*** Block opens ***

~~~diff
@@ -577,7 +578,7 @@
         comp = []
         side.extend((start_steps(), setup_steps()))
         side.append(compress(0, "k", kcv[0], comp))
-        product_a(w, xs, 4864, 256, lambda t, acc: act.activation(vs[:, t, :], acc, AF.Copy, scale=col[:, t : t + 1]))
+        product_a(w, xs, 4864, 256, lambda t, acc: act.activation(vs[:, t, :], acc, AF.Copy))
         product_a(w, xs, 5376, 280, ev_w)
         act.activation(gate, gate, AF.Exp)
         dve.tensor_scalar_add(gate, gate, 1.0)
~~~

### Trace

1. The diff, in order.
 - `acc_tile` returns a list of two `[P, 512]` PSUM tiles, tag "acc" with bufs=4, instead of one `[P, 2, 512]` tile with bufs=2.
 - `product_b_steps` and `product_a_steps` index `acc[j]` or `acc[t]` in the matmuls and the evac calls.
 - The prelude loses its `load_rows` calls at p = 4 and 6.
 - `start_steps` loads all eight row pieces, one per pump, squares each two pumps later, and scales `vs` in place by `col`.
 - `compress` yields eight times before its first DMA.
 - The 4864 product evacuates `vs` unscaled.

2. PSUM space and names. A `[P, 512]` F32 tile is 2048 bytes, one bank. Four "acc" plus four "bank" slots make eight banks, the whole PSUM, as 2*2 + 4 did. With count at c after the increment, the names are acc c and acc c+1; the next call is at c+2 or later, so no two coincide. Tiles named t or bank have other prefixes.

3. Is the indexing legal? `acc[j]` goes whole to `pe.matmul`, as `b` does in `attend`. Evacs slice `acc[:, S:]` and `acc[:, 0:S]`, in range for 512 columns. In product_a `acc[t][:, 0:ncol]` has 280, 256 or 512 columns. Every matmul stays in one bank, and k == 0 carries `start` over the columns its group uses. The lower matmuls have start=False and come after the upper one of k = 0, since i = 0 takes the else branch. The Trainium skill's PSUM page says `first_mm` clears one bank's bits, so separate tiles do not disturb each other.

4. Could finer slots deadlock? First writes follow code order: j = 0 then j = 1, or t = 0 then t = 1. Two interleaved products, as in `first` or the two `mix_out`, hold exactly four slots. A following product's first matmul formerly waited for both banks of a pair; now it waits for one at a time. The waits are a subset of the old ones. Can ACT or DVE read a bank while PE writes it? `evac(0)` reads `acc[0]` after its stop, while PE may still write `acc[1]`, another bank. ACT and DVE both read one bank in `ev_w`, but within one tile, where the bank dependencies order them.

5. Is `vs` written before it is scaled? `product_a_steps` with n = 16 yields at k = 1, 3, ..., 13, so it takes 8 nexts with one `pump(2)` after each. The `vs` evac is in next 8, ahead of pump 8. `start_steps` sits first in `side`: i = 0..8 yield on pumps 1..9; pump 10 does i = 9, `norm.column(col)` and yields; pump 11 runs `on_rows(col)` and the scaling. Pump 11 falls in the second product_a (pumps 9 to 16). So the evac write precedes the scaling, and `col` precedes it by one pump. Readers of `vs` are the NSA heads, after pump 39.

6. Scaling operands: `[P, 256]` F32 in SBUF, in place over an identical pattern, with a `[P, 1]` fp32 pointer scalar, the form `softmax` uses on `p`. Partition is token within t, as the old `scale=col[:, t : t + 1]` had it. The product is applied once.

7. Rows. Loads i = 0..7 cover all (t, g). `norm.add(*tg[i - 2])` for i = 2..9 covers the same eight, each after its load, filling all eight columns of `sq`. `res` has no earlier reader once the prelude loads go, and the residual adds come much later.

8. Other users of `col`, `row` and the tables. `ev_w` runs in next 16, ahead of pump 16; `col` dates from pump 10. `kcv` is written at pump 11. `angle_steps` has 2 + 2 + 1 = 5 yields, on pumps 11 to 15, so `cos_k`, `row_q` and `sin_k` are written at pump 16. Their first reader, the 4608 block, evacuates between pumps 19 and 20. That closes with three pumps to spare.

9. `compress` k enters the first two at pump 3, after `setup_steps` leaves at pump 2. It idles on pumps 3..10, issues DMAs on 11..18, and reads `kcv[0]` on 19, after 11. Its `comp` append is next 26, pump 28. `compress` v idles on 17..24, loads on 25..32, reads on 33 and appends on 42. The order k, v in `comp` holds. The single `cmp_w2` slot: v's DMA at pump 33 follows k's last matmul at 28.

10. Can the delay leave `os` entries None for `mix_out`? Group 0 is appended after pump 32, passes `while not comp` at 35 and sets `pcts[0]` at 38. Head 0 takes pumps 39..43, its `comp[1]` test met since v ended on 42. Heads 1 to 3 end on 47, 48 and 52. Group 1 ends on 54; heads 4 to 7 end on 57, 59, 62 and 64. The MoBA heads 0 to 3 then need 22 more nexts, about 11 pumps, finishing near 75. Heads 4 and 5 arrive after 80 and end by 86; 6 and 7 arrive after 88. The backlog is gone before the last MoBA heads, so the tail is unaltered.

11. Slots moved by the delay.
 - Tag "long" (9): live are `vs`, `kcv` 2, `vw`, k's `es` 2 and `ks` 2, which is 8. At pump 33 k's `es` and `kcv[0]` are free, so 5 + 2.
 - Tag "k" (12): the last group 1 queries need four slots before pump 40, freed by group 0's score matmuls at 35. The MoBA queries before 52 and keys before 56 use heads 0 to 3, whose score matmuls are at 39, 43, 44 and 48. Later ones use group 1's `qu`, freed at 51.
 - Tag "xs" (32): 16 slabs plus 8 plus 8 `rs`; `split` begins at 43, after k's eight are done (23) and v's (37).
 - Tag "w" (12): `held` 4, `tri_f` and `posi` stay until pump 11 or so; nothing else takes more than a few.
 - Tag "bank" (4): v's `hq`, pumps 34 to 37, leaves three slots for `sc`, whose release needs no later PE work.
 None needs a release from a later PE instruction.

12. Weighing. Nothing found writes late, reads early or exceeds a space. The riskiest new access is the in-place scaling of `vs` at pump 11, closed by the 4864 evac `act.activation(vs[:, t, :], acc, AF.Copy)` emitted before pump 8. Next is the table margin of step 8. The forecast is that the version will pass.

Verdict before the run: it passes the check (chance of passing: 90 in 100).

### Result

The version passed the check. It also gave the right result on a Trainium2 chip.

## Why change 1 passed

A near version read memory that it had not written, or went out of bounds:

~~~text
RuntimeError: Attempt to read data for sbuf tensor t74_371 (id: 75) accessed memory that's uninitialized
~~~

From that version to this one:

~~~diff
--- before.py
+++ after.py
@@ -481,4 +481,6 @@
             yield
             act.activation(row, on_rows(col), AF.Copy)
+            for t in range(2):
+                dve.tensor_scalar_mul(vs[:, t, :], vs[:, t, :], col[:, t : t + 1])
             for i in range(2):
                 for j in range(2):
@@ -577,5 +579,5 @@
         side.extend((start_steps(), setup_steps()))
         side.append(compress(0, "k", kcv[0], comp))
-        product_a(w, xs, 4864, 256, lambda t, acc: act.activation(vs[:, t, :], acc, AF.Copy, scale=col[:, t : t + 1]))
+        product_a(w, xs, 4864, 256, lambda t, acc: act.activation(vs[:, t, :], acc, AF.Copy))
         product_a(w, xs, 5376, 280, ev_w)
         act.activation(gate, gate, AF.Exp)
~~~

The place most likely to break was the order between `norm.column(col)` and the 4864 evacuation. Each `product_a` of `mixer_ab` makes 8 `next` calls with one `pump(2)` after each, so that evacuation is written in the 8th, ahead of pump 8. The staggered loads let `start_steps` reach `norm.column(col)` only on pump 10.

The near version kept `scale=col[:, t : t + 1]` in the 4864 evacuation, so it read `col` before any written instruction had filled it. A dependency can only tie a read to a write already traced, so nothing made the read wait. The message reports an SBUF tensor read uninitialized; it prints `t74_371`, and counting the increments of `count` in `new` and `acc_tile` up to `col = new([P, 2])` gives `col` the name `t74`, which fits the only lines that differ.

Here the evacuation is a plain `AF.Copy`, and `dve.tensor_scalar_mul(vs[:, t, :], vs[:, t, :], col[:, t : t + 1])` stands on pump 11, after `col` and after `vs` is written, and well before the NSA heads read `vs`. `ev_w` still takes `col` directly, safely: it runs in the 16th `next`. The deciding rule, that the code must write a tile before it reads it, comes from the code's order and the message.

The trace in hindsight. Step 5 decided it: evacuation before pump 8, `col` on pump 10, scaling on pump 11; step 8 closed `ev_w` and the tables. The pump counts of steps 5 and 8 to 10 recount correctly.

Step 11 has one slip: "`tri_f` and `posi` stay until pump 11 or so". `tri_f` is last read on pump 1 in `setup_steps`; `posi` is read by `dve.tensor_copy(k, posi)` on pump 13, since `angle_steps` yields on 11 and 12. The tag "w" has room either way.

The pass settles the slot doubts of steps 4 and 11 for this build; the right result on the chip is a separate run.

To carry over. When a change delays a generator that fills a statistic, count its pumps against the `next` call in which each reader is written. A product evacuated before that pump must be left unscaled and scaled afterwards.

*** Block closes ***

▶ _Action item_
Nothing but an exact copy of the lines from the start of the entries through the line containing "3. Is the indexing" belongs in the response.

▶ _Answer_
~~~diff
@@ -577,7 +578,7 @@
         comp = []
         side.extend((start_steps(), setup_steps()))
         side.append(compress(0, "k", kcv[0], comp))
-        product_a(w, xs, 4864, 256, lambda t, acc: act.activation(vs[:, t, :], acc, AF.Copy, scale=col[:, t : t + 1]))
+        product_a(w, xs, 4864, 256, lambda t, acc: act.activation(vs[:, t, :], acc, AF.Copy))
         product_a(w, xs, 5376, 280, ev_w)
         act.activation(gate, gate, AF.Exp)
         dve.tensor_scalar_add(gate, gate, 1.0)
~~~

### Trace

1. The diff, in order.
 - `acc_tile` returns a list of two `[P, 512]` PSUM tiles, tag "acc" with bufs=4, instead of one `[P, 2, 512]` tile with bufs=2.
 - `product_b_steps` and `product_a_steps` index `acc[j]` or `acc[t]` in the matmuls and the evac calls.
 - The prelude loses its `load_rows` calls at p = 4 and 6.
 - `start_steps` loads all eight row pieces, one per pump, squares each two pumps later, and scales `vs` in place by `col`.
 - `compress` yields eight times before its first DMA.
 - The 4864 product evacuates `vs` unscaled.

2. PSUM space and names. A `[P, 512]` F32 tile is 2048 bytes, one bank. Four "acc" plus four "bank" slots make eight banks, the whole PSUM, as 2*2 + 4 did. With count at c after the increment, the names are acc c and acc c+1; the next call is at c+2 or later, so no two coincide. Tiles named t or bank have other prefixes.

3. Is the indexing legal? `acc[j]` goes whole to `pe.matmul`, as `b` does in `attend`. Evacs slice `acc[:, S:]` and `acc[:, 0:S]`, in range for 512 columns. In product_a `acc[t][:, 0:ncol]` has 280, 256 or 512 columns. Every matmul stays in one bank, and k == 0 carries `start` over the columns its group uses. The lower matmuls have start=False and come after the upper one of k = 0, since i = 0 takes the else branch. The Trainium skill's PSUM page says `first_mm` clears one bank's bits, so separate tiles do not disturb each other.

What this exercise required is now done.